**TRY IT**
Your answer should be the lines below from the one holding "Verdict before the" through the one holding "Prior Instruction I-15893", copied exactly and with nothing else.

**Records from a collection**
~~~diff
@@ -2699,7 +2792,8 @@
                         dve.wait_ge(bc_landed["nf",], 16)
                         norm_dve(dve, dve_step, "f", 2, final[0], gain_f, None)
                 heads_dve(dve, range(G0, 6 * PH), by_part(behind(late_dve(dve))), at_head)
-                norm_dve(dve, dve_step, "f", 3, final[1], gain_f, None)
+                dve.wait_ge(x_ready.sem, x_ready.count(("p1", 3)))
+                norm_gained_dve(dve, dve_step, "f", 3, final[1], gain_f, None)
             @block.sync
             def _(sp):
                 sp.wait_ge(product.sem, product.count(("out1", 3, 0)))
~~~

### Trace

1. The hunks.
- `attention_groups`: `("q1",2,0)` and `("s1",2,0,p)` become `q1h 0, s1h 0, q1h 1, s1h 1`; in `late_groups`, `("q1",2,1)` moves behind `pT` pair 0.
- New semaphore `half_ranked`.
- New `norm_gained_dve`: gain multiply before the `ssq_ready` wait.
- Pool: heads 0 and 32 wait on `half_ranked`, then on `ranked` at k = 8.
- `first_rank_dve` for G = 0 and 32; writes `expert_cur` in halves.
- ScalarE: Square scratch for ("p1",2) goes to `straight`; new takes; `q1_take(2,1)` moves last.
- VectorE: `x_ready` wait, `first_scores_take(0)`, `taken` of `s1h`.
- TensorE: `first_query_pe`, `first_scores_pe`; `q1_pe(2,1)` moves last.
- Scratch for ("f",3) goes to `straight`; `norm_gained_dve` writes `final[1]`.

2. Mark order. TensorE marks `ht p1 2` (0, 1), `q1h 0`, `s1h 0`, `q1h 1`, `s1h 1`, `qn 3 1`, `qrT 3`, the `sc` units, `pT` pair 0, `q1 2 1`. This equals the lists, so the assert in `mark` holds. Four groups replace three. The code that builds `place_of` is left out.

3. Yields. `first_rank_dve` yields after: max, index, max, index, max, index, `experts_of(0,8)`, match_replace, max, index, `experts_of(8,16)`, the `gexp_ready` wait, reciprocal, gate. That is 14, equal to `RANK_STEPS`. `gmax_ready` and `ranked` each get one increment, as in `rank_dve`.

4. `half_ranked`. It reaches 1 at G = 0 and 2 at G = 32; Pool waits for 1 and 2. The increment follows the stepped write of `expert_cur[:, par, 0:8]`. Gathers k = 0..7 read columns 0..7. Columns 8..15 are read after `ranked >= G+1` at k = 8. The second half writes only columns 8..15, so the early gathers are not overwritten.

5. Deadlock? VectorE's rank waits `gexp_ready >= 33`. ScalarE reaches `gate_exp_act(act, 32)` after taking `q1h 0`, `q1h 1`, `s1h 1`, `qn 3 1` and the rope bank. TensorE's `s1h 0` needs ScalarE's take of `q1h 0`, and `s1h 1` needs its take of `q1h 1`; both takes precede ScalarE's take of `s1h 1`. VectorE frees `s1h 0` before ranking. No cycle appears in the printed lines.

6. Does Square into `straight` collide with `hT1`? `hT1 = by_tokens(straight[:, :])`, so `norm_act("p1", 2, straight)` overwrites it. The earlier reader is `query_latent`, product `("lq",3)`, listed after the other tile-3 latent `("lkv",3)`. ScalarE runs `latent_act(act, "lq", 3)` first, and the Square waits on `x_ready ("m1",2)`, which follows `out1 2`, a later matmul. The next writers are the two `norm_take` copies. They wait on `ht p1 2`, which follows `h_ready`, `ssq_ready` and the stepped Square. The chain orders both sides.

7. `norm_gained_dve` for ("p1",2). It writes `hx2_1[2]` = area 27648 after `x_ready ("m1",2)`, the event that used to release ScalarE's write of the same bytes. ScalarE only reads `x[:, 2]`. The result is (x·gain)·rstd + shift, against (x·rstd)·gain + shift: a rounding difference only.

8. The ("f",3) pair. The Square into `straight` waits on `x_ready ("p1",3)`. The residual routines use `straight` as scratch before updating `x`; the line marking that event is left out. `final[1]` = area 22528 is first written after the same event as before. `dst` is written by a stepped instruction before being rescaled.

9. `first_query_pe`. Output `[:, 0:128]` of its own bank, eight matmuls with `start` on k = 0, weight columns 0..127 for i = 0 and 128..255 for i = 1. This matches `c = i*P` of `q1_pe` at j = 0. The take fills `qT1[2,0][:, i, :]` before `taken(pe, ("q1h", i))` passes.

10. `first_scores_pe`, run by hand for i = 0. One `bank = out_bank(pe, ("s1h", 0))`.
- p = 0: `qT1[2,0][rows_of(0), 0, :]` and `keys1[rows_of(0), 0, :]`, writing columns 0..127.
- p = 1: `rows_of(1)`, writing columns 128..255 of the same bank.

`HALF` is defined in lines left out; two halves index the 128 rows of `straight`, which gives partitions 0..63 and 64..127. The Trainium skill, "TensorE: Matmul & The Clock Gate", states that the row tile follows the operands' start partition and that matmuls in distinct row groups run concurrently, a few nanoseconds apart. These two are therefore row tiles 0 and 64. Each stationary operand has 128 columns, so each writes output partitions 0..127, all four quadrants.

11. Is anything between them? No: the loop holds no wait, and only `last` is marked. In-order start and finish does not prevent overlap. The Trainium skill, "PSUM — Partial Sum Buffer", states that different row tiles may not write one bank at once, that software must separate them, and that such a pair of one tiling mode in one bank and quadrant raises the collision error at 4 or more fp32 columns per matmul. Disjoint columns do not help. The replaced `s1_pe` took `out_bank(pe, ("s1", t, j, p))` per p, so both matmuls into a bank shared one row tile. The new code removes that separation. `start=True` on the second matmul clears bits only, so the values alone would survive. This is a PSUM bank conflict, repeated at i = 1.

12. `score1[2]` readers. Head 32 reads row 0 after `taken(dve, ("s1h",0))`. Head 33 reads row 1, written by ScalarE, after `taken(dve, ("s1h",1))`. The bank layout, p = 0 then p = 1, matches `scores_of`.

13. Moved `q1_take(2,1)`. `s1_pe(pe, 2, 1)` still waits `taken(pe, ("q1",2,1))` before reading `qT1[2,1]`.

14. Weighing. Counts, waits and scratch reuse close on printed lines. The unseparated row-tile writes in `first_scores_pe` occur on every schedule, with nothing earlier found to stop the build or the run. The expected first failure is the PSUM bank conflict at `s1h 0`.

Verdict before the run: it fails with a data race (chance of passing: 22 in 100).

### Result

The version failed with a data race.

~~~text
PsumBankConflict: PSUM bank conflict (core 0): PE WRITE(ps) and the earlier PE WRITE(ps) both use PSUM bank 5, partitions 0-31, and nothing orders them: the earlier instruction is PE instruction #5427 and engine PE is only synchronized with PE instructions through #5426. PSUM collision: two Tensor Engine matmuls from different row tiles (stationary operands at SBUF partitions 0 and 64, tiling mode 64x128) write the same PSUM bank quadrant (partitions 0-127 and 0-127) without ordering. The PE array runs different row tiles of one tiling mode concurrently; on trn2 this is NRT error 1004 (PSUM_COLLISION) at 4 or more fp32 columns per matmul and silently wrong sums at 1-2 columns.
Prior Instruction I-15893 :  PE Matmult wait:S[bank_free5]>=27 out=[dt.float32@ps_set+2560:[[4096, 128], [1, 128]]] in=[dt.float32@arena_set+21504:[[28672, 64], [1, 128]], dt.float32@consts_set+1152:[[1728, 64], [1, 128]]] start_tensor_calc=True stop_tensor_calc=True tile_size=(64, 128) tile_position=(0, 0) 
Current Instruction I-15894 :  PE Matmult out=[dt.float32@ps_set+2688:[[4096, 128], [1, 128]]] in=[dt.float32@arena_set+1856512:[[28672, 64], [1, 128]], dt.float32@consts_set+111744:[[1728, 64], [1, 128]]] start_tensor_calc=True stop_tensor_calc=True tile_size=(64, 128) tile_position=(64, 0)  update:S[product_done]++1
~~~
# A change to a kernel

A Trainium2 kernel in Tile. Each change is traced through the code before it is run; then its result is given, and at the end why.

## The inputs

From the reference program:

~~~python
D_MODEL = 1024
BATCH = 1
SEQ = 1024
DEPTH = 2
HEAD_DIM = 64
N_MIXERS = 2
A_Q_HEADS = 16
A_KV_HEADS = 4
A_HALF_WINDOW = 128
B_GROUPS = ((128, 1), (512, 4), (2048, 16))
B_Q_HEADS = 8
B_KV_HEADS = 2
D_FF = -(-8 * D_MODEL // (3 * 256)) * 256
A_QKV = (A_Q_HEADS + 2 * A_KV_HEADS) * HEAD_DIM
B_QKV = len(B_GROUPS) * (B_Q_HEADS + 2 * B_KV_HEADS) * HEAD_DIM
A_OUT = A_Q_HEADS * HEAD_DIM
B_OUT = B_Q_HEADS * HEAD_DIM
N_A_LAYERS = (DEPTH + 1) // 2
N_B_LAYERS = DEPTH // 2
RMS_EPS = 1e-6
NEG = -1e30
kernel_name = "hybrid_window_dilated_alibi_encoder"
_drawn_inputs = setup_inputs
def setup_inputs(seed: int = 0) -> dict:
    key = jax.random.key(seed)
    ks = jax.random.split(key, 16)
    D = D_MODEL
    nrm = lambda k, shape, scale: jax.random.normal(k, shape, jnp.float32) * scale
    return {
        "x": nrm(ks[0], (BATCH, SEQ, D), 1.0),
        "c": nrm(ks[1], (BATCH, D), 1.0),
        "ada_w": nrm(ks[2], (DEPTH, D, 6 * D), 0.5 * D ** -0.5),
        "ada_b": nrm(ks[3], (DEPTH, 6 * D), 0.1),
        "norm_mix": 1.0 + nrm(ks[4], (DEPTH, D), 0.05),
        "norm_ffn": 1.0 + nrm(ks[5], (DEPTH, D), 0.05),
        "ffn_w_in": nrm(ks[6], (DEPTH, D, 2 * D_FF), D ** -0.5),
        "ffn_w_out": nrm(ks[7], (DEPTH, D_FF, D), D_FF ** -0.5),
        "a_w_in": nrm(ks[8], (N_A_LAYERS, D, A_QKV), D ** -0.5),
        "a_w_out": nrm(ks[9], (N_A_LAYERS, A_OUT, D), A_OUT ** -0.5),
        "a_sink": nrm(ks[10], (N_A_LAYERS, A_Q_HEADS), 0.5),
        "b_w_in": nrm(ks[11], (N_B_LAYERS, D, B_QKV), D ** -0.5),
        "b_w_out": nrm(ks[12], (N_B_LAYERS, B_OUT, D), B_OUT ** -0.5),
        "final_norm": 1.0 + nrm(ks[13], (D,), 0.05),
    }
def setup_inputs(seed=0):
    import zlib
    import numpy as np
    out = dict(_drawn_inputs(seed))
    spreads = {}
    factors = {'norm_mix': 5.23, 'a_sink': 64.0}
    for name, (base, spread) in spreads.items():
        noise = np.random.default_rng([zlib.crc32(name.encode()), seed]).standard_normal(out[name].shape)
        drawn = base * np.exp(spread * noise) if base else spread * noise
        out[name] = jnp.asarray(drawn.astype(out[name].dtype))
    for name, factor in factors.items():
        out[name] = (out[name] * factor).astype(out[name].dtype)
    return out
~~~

**EXERCISE RESPONSE**
Verdict before the run: it fails with a data race (chance of passing: 22 in 100).

### Result

The version failed with a data race.

~~~text
PsumBankConflict: PSUM bank conflict (core 0): PE WRITE(ps) and the earlier PE WRITE(ps) both use PSUM bank 5, partitions 0-31, and nothing orders them: the earlier instruction is PE instruction #5427 and engine PE is only synchronized with PE instructions through #5426. PSUM collision: two Tensor Engine matmuls from different row tiles (stationary operands at SBUF partitions 0 and 64, tiling mode 64x128) write the same PSUM bank quadrant (partitions 0-127 and 0-127) without ordering. The PE array runs different row tiles of one tiling mode concurrently; on trn2 this is NRT error 1004 (PSUM_COLLISION) at 4 or more fp32 columns per matmul and silently wrong sums at 1-2 columns.
Prior Instruction I-15893 :  PE Matmult wait:S[bank_free5]>=27 out=[dt.float32@ps_set+2560:[[4096, 128], [1, 128]]] in=[dt.float32@arena_set+21504:[[28672, 64], [1, 128]], dt.float32@consts_set+1152:[[1728, 64], [1, 128]]] start_tensor_calc=True stop_tensor_calc=True tile_size=(64, 128) tile_position=(0, 0) 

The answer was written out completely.